*** Input records ***

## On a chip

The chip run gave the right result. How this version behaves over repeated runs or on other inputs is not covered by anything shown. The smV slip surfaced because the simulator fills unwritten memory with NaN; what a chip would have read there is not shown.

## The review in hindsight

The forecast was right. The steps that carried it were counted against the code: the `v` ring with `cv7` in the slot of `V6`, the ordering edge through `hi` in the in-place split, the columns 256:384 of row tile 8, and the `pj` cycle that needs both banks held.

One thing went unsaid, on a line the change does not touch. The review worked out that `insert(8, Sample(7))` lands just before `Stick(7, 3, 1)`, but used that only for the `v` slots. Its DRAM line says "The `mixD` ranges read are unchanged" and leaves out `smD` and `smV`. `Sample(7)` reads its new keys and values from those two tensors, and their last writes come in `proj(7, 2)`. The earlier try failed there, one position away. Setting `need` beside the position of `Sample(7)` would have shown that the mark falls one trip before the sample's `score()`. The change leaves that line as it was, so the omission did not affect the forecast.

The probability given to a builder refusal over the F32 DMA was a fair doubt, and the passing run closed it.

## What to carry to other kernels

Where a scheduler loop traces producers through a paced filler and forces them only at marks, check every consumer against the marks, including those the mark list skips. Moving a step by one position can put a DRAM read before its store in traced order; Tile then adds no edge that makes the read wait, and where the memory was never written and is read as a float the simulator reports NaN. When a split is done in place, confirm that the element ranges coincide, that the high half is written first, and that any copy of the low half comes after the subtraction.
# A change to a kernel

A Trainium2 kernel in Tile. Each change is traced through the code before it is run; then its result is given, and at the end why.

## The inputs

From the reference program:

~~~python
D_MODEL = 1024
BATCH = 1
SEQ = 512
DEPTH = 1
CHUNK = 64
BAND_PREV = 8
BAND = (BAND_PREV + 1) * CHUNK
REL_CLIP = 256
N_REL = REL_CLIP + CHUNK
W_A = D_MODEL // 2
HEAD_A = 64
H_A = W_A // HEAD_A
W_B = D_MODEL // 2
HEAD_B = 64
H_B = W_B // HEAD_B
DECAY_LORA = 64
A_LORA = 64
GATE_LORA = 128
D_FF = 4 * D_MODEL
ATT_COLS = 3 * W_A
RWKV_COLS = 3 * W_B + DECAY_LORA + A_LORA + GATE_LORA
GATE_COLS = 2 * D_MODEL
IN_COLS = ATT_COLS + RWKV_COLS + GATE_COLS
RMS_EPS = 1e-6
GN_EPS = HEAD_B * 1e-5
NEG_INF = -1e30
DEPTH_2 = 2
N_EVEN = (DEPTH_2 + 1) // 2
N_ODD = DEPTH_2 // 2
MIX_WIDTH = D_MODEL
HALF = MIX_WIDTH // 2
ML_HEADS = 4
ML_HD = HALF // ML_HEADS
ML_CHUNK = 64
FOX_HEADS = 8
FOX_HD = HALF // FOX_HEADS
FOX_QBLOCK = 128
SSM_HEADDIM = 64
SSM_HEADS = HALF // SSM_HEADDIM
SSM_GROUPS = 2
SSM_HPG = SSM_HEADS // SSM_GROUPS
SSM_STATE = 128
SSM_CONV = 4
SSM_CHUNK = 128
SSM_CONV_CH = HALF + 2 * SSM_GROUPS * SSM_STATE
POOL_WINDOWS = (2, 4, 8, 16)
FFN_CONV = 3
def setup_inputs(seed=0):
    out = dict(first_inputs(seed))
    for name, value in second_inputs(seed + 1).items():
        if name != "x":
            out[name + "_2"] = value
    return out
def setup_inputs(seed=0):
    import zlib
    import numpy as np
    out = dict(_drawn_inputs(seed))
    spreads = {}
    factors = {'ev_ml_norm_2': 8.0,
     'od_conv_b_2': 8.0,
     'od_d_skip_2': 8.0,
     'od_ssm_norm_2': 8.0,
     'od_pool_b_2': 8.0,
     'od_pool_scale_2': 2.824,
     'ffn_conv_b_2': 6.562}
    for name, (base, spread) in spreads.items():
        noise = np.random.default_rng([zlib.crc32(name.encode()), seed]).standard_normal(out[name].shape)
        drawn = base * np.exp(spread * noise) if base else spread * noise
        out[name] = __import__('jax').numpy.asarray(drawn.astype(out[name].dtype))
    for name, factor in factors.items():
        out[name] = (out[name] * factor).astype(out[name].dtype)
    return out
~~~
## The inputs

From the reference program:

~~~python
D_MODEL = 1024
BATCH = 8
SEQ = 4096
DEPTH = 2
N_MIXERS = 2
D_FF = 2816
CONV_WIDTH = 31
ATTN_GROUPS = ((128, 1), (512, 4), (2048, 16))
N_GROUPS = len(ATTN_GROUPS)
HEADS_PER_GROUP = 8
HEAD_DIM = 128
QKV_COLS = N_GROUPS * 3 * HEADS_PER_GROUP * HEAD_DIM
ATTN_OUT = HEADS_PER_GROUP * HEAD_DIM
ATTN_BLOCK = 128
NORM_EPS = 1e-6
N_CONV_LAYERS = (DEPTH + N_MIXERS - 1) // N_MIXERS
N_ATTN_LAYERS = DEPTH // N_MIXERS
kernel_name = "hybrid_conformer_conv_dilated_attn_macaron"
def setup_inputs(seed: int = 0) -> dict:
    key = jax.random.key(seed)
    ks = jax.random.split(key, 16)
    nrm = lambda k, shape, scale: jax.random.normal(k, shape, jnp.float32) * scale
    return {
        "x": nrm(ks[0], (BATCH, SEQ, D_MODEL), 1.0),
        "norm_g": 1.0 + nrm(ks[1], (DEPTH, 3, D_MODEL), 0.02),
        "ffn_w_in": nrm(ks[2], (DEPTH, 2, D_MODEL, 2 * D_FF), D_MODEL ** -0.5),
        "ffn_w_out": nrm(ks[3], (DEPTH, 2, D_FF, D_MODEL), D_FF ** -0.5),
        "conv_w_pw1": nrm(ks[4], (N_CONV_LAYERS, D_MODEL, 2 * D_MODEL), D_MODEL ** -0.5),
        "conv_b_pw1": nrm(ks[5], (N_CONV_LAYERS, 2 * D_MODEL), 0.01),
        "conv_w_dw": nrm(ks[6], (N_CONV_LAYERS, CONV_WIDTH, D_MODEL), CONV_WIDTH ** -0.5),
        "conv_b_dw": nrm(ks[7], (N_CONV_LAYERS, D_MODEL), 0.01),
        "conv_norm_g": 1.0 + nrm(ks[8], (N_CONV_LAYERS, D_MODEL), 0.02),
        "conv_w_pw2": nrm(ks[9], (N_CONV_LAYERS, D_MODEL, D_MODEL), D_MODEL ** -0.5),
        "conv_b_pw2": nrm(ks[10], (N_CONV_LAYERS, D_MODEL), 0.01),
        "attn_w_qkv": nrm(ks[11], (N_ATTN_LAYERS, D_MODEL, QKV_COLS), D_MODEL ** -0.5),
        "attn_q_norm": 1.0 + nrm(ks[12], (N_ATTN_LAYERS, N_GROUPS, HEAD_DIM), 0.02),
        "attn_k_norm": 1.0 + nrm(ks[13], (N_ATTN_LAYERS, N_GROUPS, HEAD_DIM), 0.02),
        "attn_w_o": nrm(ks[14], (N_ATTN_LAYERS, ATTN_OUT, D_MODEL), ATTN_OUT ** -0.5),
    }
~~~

***

**Required work**
Copy nothing beyond the line containing "The chip run". Transcribe exactly from the first line of the entries down to that line, inclusive.

**Result**
## On a chip

The chip run gave the right result. How this version behaves over repeated runs or on other inputs is not covered by anything shown. The smV slip surfaced because the simulator fills unwritten memory with NaN; what a chip would have read there is not shown.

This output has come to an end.